Once you find the line that contains "The near version breaks", write out that line and every line after it to the end of the records, exactly and with nothing else.

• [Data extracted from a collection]
★ ★ ★
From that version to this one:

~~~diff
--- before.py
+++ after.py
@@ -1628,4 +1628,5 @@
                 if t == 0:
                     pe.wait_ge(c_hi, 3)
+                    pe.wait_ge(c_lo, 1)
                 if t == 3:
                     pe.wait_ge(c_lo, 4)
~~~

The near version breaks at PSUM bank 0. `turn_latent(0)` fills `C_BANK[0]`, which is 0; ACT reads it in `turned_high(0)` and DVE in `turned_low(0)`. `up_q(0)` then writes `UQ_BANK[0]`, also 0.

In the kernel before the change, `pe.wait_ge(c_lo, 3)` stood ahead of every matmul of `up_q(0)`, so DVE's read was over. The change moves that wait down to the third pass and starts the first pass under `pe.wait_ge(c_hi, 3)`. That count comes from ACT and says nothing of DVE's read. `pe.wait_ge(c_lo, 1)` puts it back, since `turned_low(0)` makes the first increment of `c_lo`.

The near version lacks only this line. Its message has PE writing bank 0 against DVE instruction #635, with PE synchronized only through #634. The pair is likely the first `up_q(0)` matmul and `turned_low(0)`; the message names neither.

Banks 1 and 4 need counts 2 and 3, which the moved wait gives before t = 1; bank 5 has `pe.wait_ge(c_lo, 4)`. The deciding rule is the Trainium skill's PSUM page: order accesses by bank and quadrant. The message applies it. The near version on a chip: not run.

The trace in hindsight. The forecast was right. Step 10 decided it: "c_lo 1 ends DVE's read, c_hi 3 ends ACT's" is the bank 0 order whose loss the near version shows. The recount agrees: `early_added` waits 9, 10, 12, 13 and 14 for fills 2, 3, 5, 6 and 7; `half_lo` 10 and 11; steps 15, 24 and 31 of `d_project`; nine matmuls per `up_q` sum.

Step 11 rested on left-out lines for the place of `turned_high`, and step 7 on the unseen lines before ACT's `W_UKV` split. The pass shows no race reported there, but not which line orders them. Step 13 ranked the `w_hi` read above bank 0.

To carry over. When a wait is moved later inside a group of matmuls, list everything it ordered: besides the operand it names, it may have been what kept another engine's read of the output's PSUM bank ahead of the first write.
★ ★ ★
• [Exercise answer]
The near version breaks at PSUM bank 0. `turn_latent(0)` fills `C_BANK[0]`, which is 0; ACT reads it in `turned_high(0)` and DVE in `turned_low(0)`. `up_q(0)` then writes `UQ_BANK[0]`, also 0.

In the kernel before the change, `pe.wait_ge(c_lo, 3)` stood ahead of every matmul of `up_q(0)`, so DVE's read was over. The change moves that wait down to the third pass and starts the first pass under `pe.wait_ge(c_hi, 3)`. That count comes from ACT and says nothing of DVE's read. `pe.wait_ge(c_lo, 1)` puts it back, since `turned_low(0)` makes the first increment of `c_lo`.

The near version lacks only this line. Its message has PE writing bank 0 against DVE instruction #635, with PE synchronized only through #634. The pair is likely the first `up_q(0)` matmul and `turned_low(0)`; the message names neither.

Banks 1 and 4 need counts 2 and 3, which the moved wait gives before t = 1; bank 5 has `pe.wait_ge(c_lo, 4)`. The deciding rule is the Trainium skill's PSUM page: order accesses by bank and quadrant. The message applies it. The near version on a chip: not run.

The trace in hindsight. The forecast was right. Step 10 decided it: "c_lo 1 ends DVE's read, c_hi 3 ends ACT's" is the bank 0 order whose loss the near version shows. The recount agrees: `early_added` waits 9, 10, 12, 13 and 14 for fills 2, 3, 5, 6 and 7; `half_lo` 10 and 11; steps 15, 24 and 31 of `d_project`; nine matmuls per `up_q` sum.

Step 11 rested on left-out lines for the place of `turned_high`, and step 7 on the unseen lines before ACT's `W_UKV` split. The pass shows no race reported there, but not which line orders them. Step 13 ranked the `w_hi` read above bank 0.

To carry over. When a wait is moved later inside a group of matmuls, list everything it ordered: besides the operand it names, it may have been what kept another engine's read of the output's PSUM bank ahead of the first write.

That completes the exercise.